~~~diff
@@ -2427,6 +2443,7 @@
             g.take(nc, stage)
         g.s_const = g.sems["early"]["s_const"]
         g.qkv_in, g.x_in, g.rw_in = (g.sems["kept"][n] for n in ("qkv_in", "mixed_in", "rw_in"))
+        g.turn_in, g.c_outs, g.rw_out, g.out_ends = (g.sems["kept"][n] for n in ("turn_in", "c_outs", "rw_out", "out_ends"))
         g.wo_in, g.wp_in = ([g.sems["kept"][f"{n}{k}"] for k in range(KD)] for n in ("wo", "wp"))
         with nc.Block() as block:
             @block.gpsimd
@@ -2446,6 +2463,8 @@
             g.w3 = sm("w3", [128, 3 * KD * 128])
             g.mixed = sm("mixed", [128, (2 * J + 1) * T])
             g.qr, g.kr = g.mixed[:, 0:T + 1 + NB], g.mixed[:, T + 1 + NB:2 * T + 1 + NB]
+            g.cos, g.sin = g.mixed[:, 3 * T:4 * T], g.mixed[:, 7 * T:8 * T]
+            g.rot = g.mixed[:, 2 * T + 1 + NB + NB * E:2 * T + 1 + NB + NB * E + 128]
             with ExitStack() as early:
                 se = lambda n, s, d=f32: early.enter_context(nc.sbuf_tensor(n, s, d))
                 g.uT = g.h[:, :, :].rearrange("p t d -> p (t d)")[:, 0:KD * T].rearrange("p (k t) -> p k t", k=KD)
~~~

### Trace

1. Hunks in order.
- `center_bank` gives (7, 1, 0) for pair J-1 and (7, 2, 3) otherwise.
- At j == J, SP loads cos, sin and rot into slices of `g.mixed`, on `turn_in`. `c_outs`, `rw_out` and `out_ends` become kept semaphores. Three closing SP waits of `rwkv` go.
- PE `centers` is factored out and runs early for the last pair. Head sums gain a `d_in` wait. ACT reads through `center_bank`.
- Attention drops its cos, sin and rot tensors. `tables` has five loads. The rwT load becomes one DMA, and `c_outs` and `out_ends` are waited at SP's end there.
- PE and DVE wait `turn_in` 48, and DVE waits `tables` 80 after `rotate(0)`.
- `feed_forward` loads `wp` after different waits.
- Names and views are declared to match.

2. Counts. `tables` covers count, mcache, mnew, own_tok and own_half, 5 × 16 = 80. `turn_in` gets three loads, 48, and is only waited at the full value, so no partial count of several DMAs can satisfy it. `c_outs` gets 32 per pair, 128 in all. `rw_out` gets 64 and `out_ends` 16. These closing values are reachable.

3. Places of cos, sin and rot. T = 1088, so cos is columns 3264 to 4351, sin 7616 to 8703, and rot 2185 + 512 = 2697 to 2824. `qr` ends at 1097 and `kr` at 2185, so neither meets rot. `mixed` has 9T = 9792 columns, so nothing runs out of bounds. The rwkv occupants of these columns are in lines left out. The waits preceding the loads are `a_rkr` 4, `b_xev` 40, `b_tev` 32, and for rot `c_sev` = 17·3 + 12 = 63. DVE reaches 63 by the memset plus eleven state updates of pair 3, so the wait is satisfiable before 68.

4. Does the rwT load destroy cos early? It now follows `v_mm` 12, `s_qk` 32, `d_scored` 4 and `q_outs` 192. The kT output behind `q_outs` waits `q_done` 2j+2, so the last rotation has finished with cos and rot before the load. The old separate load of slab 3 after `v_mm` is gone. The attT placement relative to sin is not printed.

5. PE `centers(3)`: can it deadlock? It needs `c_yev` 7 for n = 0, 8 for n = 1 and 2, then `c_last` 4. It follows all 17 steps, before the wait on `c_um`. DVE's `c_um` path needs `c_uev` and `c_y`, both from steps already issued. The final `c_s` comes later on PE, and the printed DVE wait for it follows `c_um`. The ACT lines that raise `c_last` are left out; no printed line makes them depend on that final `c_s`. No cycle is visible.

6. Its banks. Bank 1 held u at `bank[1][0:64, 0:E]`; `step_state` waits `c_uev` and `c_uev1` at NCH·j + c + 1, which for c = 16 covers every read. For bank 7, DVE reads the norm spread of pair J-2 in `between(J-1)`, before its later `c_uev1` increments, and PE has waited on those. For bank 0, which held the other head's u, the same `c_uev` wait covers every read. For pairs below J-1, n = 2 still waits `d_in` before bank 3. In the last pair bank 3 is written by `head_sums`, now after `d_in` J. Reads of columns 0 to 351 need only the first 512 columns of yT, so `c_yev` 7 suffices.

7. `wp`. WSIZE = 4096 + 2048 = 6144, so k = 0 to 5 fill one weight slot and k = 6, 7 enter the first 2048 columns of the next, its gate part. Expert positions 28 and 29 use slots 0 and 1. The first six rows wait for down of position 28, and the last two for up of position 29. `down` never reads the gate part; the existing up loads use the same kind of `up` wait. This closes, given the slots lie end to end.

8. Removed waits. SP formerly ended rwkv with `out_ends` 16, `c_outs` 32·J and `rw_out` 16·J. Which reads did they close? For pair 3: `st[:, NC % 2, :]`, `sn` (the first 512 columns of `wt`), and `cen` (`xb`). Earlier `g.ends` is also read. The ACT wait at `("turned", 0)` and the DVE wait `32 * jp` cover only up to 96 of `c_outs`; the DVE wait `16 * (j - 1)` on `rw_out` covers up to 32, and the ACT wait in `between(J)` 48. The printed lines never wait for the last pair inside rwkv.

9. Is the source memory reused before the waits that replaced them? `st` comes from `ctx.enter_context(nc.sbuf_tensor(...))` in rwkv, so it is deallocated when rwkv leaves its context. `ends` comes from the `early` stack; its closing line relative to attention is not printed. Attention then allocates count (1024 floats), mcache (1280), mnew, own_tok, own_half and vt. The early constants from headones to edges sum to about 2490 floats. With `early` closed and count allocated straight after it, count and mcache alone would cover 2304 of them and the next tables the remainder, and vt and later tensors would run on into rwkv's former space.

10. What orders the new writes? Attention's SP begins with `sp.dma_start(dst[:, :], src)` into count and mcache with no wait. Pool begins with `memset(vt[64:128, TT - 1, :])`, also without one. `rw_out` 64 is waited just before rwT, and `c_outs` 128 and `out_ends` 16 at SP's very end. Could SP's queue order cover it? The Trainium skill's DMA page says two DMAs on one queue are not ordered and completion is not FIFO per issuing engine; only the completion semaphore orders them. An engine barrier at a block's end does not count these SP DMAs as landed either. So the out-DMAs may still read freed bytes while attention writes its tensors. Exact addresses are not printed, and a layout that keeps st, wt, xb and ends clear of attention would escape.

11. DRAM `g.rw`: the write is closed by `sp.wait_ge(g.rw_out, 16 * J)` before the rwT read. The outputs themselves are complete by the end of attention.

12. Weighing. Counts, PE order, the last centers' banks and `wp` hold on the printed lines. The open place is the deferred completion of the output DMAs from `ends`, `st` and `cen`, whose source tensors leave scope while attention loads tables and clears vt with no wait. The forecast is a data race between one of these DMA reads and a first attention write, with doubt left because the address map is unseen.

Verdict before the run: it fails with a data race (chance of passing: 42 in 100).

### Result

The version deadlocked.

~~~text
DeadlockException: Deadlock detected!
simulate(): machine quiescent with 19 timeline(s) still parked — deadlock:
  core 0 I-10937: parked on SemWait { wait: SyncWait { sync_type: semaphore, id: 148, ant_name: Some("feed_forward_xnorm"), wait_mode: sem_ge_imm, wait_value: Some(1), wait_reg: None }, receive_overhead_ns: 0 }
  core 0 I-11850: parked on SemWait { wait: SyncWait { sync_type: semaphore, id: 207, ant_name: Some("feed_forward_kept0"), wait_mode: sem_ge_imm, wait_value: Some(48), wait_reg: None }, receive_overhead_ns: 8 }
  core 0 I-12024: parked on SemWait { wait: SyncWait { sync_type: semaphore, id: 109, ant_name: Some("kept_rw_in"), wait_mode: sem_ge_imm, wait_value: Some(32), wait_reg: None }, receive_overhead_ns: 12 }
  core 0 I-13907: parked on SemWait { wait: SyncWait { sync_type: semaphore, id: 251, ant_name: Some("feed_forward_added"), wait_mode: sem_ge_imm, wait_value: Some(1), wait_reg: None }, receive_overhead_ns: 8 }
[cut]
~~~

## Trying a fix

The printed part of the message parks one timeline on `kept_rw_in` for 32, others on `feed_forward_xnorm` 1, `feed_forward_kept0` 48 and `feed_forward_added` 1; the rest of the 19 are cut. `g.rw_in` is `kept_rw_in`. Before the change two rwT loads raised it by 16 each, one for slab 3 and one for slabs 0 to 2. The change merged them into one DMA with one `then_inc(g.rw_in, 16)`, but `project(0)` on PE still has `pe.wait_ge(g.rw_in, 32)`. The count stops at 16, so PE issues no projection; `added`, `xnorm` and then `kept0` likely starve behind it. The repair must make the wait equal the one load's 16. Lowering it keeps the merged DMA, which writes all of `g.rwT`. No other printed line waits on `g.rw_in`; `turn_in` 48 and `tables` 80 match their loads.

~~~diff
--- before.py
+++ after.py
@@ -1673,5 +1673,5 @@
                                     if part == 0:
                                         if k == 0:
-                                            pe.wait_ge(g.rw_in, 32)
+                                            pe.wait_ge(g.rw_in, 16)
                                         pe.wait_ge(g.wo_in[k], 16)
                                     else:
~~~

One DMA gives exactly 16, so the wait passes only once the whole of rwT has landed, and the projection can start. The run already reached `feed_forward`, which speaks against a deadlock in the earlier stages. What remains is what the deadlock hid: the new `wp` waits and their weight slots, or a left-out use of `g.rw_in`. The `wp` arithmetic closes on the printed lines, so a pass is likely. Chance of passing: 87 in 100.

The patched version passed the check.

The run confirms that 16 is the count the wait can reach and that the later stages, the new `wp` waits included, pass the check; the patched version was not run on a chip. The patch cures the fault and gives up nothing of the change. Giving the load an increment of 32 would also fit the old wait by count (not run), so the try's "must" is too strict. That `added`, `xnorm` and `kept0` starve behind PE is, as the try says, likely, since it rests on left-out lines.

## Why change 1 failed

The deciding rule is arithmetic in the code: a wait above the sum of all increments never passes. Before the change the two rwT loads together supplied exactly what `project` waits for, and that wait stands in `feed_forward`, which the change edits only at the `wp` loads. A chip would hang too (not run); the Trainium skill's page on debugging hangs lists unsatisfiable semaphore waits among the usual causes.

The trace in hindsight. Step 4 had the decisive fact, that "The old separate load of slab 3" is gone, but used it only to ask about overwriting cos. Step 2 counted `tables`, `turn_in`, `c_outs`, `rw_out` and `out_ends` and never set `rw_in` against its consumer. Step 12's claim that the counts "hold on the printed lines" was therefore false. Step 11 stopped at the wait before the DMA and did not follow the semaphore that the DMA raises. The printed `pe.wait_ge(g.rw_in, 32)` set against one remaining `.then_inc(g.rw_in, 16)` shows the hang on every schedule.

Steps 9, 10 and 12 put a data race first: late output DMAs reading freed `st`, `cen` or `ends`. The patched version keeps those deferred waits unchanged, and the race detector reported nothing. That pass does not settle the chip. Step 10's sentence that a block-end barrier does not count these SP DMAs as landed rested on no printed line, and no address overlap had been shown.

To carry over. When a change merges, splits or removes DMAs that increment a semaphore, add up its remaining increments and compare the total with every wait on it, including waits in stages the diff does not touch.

To do.
Taking the entries above, print exactly the lines starting at the line with "- Attention drops" and ending at the line with "3. Places of", both included.

Answer for the task.
- Attention drops its cos, sin and rot tensors. `tables` has five loads. The rwT load becomes one DMA, and `c_outs` and `out_ends` are waited at SP's end there.
- PE and DVE wait `turn_in` 48, and DVE waits `tables` 80 after `rotate(0)`.
- `feed_forward` loads `wp` after different waits.
- Names and views are declared to match.

2. Counts. `tables` covers count, mcache, mnew, own_tok and own_half, 5 × 16 = 80. `turn_in` gets three loads, 48, and is only waited at the full value, so no partial count of several DMAs can satisfy it. `c_outs` gets 32 per pair, 128 in all. `rw_out` gets 64 and `out_ends` 16. These closing values are reachable.

3. Places of cos, sin and rot. T = 1088, so cos is columns 3264 to 4351, sin 7616 to 8703, and rot 2185 + 512 = 2697 to 2824. `qr` ends at 1097 and `kr` at 2185, so neither meets rot. `mixed` has 9T = 9792 columns, so nothing runs out of bounds. The rwkv occupants of these columns are in lines left out. The waits preceding the loads are `a_rkr` 4, `b_xev` 40, `b_tev` 32, and for rot `c_sev` = 17·3 + 12 = 63. DVE reaches 63 by the memset plus eleven state updates of pair 3, so the wait is satisfiable before 68.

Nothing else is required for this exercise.